> **What you have to do**: Produce as output only the lines below starting at the line with "tc.collective(replica_groups=G, shared_outs=[t[:] for" and continuing through the line with "sizes=sizes)", each one exactly as written.

> **Data**:
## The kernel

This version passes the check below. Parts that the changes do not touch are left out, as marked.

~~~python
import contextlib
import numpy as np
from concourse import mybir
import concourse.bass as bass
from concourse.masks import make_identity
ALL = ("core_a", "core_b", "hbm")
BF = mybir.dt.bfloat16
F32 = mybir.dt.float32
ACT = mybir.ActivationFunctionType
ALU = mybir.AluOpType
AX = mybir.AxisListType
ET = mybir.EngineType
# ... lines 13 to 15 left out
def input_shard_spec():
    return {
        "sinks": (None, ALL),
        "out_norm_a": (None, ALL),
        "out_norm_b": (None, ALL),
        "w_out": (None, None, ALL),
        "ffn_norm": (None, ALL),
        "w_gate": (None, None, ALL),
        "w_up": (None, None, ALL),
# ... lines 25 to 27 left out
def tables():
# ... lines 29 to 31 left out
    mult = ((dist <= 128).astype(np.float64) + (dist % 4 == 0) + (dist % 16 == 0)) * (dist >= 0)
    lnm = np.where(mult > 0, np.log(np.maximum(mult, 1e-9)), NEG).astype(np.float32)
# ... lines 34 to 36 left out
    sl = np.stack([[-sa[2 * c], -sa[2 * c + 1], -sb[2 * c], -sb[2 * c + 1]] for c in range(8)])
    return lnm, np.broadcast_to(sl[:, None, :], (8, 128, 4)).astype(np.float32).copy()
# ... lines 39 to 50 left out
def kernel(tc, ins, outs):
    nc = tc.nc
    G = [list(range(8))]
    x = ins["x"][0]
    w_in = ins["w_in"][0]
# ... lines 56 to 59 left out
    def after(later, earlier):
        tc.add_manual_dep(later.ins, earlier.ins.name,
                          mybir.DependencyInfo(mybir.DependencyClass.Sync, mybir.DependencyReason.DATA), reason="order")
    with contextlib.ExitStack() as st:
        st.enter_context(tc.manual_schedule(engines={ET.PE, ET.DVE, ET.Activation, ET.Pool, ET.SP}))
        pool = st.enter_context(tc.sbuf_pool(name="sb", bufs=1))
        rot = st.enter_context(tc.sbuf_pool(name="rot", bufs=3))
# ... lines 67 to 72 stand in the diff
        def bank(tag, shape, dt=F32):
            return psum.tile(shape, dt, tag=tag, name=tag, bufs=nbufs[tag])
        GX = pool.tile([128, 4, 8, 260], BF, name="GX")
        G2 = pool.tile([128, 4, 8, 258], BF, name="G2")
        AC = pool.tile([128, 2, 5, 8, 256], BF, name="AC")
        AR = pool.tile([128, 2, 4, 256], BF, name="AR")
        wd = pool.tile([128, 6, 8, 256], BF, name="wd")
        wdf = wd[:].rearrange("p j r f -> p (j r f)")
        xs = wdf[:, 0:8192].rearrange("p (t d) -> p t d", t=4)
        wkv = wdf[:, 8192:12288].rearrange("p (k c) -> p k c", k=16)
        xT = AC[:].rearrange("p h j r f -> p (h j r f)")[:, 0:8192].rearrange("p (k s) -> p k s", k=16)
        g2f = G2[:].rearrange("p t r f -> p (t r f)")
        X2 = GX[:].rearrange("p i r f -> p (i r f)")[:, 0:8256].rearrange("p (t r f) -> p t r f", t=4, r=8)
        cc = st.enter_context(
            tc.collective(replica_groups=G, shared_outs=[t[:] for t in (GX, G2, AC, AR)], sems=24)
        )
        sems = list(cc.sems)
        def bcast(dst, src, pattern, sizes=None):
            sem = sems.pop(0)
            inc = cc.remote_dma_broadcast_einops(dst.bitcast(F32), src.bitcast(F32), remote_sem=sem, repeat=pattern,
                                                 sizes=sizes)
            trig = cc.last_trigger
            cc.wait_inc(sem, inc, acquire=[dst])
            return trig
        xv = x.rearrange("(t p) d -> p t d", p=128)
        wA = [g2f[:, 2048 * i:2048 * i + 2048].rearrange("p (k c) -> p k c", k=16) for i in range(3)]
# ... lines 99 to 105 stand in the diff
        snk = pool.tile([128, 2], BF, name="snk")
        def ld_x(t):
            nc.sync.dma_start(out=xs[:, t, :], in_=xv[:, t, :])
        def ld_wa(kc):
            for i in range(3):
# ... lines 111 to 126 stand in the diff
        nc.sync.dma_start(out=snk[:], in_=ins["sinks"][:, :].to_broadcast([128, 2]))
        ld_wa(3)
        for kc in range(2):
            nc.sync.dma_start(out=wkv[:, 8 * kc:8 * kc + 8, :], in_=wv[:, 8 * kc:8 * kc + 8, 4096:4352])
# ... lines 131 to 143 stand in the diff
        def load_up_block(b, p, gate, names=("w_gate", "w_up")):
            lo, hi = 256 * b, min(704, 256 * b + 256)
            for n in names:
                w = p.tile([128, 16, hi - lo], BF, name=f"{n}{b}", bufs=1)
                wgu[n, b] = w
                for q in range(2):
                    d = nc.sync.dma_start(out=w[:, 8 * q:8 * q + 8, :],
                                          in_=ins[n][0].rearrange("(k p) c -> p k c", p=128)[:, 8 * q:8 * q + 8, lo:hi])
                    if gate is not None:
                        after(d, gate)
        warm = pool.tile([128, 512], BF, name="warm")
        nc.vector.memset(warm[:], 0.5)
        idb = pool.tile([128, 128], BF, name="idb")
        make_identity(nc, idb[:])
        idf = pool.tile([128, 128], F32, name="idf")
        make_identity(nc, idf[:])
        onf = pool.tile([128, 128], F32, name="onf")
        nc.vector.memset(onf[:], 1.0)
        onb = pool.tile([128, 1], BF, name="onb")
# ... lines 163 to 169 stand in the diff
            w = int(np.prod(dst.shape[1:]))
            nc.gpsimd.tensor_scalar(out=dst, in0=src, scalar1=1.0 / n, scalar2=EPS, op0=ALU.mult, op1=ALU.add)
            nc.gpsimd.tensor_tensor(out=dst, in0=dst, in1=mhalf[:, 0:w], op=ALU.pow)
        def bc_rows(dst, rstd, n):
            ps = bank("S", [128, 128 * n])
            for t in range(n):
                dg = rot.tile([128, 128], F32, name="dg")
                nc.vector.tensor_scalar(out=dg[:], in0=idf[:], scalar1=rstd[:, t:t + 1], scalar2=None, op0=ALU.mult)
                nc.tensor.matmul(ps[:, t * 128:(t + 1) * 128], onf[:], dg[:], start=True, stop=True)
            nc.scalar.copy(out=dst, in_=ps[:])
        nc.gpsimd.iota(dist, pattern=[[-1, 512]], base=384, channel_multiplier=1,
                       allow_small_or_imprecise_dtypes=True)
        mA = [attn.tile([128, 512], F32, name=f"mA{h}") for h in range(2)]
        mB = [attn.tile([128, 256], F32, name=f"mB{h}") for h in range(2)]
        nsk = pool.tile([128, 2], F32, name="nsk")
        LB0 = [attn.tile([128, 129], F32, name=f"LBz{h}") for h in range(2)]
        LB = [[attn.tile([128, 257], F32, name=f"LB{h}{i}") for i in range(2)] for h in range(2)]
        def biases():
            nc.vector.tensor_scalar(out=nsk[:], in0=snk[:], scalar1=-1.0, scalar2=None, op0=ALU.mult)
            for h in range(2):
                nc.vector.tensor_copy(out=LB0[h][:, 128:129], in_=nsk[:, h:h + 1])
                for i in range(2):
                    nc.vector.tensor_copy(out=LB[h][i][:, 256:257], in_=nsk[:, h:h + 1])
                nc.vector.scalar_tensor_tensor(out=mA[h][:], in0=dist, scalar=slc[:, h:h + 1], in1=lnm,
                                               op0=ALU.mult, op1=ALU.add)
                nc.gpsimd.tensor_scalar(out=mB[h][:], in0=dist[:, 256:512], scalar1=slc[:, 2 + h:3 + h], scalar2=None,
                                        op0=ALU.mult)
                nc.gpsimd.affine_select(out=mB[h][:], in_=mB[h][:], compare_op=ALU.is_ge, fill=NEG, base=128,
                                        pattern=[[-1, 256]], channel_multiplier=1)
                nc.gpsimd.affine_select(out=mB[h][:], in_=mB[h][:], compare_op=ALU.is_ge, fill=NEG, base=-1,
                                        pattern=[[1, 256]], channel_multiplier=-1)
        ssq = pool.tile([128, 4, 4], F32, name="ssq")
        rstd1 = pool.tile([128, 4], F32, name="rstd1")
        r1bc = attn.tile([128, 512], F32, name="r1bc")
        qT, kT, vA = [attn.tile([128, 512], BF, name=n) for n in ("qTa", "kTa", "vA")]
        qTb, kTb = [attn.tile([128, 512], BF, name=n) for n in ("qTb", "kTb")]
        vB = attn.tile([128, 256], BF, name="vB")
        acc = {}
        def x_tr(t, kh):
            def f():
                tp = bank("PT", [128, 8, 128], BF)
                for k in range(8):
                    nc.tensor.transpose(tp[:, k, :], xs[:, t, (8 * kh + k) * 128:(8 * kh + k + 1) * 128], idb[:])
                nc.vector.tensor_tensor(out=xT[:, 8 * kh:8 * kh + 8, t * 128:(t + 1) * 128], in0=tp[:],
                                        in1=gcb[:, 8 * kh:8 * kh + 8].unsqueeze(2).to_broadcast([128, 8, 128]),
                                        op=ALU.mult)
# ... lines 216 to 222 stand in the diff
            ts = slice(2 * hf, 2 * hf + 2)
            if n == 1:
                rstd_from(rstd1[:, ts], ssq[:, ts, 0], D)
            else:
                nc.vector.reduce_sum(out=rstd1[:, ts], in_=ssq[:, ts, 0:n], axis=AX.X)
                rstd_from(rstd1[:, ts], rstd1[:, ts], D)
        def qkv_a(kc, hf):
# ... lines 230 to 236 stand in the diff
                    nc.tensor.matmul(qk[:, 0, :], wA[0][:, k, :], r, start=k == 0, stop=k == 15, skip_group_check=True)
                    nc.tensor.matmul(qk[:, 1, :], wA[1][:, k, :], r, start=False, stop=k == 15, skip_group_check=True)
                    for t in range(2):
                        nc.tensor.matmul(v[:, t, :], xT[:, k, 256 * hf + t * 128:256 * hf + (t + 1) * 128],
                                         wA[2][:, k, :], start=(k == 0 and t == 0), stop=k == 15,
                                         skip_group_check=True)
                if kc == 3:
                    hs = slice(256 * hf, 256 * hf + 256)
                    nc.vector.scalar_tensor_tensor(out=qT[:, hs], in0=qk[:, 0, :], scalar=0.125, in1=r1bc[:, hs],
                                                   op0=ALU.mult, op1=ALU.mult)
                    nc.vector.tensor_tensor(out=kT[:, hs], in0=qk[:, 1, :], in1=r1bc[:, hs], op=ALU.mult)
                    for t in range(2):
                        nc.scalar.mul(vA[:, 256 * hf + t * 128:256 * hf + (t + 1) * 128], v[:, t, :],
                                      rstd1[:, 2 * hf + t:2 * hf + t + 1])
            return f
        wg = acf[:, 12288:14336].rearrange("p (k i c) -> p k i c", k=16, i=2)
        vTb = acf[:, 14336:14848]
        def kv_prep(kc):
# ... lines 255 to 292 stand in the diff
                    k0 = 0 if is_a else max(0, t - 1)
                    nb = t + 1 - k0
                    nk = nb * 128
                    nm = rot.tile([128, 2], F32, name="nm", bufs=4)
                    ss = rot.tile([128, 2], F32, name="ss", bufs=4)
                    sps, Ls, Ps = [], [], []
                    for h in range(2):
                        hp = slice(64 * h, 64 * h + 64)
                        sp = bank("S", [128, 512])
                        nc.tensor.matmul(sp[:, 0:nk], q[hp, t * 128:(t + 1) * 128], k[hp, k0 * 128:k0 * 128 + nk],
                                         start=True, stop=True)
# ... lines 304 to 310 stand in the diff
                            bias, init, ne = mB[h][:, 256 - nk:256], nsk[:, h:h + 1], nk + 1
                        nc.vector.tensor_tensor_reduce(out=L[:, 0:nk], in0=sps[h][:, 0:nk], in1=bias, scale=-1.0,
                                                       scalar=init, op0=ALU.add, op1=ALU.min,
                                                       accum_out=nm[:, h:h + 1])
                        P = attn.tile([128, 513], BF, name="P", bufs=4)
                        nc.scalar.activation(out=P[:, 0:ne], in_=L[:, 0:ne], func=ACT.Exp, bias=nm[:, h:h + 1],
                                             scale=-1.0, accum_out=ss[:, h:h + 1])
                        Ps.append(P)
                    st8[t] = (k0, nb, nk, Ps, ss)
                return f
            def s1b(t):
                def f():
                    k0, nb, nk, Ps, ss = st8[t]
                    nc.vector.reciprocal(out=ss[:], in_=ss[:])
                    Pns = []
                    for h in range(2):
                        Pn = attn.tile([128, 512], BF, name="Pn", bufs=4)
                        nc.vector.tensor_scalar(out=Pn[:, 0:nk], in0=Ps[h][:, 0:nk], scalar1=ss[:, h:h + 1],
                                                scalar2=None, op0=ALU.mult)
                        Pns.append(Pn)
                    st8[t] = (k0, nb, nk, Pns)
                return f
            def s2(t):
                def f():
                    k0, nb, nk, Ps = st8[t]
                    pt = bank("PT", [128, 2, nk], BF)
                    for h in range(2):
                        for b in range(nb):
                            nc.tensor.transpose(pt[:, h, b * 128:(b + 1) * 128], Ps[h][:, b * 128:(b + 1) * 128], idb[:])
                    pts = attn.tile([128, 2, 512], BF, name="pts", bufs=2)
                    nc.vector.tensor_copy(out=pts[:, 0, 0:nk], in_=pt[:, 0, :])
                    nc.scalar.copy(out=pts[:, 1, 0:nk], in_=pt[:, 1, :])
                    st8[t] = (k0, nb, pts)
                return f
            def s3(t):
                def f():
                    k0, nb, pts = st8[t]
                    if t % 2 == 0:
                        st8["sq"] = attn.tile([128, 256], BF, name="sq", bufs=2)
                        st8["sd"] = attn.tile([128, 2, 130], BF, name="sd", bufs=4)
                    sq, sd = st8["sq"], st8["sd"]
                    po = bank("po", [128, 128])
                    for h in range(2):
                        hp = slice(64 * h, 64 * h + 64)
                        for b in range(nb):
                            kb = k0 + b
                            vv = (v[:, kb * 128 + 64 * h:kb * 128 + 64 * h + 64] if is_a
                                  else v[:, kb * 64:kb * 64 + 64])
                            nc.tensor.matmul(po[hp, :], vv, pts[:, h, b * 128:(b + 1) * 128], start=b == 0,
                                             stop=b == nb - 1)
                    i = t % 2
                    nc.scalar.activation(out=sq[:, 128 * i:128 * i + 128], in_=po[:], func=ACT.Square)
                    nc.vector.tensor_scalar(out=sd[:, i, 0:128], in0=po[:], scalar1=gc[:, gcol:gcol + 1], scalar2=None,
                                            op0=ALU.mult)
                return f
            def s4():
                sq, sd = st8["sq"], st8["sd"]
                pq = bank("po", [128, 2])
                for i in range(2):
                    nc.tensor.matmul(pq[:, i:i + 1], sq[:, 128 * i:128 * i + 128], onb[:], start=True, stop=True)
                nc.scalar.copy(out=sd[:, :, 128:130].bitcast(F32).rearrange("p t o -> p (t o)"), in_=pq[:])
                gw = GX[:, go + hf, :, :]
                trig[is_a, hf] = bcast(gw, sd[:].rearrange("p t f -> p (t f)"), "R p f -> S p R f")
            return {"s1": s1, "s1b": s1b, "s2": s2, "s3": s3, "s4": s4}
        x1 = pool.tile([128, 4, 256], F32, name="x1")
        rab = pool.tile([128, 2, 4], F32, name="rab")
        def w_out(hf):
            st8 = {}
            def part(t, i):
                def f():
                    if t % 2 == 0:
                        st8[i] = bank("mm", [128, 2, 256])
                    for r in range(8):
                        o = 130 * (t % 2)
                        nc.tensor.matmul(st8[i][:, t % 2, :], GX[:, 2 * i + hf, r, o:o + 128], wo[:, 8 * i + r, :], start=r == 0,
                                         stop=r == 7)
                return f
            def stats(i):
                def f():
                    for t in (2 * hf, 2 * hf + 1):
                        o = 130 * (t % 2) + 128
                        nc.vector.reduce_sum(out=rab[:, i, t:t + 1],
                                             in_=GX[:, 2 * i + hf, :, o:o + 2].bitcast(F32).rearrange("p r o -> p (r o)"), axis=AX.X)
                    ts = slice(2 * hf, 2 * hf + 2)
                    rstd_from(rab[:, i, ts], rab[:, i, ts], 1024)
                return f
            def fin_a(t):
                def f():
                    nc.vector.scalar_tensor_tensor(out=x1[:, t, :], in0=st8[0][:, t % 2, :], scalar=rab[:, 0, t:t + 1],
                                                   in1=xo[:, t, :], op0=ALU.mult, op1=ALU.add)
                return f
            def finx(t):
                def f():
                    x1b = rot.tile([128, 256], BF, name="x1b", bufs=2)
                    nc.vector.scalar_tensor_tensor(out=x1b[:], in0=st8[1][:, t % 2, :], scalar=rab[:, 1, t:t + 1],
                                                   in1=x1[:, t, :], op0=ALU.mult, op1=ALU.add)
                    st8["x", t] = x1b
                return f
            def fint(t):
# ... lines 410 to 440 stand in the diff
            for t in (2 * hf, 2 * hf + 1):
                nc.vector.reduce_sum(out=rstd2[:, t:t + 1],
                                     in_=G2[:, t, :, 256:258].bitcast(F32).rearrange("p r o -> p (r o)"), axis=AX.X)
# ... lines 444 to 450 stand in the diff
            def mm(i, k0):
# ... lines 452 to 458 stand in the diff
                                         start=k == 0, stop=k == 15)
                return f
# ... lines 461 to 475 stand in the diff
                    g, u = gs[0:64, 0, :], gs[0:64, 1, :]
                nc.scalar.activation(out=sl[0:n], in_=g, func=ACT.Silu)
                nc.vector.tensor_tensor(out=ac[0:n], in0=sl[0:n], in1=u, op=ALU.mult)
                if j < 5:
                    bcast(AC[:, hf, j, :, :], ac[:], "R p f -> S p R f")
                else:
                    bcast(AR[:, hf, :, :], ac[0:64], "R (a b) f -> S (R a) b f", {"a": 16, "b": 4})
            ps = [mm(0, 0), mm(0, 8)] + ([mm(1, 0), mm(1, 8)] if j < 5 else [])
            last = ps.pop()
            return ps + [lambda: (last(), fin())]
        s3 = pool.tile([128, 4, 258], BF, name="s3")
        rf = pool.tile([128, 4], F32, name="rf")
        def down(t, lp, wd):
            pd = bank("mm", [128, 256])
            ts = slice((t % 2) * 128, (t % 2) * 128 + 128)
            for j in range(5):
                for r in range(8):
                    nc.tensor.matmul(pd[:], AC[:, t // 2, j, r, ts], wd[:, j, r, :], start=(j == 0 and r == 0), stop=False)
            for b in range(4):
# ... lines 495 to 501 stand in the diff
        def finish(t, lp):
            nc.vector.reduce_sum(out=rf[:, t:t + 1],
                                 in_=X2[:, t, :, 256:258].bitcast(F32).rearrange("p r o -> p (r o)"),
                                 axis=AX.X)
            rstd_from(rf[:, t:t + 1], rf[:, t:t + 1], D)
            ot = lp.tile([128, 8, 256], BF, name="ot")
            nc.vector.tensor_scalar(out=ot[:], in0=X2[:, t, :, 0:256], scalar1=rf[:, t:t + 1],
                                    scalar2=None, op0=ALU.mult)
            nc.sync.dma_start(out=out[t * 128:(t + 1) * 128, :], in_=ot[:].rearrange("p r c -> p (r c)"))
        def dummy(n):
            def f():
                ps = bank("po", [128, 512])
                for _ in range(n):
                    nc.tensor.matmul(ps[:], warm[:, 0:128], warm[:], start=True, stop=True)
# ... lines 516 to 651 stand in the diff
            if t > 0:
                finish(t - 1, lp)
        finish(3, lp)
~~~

> **Result of this exercise**:
            tc.collective(replica_groups=G, shared_outs=[t[:] for t in (GX, G2, AC, AR)], sems=24)
        )
        sems = list(cc.sems)
        def bcast(dst, src, pattern, sizes=None):
            sem = sems.pop(0)
            inc = cc.remote_dma_broadcast_einops(dst.bitcast(F32), src.bitcast(F32), remote_sem=sem, repeat=pattern,
                                                 sizes=sizes)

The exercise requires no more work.